# [WORK INSTRUCTIONS]
Return, exactly and in full, the lines of the records below starting at the one with "with act.Fori(0, turns)" and ending at the one with "turns * per_turn * step_u", and no other lines.

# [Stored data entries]

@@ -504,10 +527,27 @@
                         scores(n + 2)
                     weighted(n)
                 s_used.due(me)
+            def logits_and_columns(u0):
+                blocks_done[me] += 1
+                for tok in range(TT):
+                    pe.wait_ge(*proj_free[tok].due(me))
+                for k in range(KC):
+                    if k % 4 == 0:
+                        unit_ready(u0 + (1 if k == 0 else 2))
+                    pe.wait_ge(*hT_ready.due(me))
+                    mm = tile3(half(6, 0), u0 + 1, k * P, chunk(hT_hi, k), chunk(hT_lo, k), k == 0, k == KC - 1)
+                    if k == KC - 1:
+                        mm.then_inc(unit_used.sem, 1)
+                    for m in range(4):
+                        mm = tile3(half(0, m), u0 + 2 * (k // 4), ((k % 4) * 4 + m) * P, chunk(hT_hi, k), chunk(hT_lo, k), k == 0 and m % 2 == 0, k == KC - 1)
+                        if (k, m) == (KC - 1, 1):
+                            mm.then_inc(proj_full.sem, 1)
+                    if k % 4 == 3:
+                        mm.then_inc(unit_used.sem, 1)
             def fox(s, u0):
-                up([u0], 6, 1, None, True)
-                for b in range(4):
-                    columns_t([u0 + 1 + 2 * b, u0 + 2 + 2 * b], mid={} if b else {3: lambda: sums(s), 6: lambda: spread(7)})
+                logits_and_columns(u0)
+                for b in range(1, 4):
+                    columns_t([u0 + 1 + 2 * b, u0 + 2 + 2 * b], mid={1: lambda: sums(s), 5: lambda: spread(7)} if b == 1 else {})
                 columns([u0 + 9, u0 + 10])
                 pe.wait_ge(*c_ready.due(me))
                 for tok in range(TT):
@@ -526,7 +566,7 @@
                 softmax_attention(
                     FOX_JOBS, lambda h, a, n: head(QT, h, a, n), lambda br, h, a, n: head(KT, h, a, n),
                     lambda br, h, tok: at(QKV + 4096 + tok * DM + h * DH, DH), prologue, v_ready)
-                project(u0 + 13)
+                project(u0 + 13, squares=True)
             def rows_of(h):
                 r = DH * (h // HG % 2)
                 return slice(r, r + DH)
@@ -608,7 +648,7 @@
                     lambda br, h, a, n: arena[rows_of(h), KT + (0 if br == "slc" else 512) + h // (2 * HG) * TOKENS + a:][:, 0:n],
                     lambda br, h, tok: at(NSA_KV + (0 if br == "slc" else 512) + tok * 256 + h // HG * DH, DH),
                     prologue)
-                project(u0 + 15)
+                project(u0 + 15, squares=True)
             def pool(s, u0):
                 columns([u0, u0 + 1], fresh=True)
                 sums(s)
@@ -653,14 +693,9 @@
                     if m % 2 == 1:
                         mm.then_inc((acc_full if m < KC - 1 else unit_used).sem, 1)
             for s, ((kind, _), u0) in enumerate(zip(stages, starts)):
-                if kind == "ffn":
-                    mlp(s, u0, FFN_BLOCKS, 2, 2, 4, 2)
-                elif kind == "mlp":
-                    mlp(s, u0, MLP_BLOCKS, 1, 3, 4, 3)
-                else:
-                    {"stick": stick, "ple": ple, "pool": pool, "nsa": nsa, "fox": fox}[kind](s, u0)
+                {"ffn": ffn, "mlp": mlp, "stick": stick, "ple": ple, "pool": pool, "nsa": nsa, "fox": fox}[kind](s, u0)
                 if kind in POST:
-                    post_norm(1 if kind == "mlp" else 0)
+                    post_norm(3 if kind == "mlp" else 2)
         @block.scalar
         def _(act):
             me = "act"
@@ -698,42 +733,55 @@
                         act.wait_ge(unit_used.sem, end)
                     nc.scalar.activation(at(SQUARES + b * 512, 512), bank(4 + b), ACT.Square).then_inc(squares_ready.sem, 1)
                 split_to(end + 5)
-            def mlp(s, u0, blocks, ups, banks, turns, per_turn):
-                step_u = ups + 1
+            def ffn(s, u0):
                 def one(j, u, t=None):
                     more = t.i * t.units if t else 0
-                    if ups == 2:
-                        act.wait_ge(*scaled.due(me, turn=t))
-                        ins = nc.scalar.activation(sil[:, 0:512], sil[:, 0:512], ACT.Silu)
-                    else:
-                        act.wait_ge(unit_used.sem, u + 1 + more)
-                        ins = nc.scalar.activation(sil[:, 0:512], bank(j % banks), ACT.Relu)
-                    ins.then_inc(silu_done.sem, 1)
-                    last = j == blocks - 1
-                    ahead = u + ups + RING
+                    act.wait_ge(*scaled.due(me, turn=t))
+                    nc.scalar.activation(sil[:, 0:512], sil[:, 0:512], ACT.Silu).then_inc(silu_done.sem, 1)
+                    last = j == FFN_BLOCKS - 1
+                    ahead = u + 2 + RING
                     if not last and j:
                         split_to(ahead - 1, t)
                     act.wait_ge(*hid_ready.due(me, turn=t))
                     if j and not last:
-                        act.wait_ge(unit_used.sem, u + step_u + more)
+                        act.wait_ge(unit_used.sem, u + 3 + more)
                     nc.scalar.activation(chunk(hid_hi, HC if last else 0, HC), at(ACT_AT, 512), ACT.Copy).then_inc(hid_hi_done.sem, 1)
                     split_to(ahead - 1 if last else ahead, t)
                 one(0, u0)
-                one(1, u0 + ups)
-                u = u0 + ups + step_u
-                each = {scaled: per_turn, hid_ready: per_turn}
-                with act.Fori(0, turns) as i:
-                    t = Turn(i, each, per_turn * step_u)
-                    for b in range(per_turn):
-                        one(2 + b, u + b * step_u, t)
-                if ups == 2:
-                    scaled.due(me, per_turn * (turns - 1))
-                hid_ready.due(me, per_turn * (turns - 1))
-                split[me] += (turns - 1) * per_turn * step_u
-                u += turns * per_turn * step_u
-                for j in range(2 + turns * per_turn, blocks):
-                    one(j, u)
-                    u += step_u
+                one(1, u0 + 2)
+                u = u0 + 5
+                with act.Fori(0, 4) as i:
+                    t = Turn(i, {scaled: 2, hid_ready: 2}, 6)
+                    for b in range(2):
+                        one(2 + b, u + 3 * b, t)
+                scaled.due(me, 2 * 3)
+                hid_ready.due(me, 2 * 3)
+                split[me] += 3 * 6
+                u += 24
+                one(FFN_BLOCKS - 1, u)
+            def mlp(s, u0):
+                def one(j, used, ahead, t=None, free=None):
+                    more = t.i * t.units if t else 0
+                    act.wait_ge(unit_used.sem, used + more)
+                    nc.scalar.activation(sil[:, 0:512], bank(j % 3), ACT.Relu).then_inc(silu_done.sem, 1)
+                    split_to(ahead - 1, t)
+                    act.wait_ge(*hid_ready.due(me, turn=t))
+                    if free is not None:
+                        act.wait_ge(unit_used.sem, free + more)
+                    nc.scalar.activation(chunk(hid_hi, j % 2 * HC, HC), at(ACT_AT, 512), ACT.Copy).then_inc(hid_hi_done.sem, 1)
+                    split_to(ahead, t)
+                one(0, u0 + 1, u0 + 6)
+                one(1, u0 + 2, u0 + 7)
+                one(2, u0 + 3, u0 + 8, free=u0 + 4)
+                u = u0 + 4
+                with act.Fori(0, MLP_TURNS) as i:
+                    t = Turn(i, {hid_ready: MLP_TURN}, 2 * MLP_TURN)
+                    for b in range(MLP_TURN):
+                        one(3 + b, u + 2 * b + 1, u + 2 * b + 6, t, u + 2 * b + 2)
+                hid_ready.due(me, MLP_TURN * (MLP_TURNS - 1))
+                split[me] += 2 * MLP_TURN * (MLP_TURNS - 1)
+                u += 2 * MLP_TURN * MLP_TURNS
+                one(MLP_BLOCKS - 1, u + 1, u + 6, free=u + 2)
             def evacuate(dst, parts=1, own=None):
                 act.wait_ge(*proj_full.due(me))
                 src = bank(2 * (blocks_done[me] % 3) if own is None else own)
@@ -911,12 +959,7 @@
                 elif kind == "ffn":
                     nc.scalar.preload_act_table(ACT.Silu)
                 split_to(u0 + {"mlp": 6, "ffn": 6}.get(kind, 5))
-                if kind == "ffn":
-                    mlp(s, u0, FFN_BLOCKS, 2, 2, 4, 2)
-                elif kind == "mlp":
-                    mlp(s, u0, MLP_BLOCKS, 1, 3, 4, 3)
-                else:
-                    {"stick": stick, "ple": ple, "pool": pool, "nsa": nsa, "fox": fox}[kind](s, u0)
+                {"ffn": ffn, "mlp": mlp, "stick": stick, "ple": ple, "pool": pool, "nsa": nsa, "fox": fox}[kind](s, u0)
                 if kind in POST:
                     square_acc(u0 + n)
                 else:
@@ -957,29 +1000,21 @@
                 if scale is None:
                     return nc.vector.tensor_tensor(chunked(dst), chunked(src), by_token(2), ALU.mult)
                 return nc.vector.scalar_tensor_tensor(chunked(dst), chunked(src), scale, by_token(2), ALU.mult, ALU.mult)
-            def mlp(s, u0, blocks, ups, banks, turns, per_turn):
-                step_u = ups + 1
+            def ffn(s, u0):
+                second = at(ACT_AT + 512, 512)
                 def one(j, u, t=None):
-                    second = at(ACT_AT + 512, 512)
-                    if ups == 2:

# [PROBLEM SOLUTION]
-                with act.Fori(0, turns) as i:
-                    t = Turn(i, each, per_turn * step_u)
-                    for b in range(per_turn):
-                        one(2 + b, u + b * step_u, t)
-                if ups == 2:
-                    scaled.due(me, per_turn * (turns - 1))
-                hid_ready.due(me, per_turn * (turns - 1))
-                split[me] += (turns - 1) * per_turn * step_u
-                u += turns * per_turn * step_u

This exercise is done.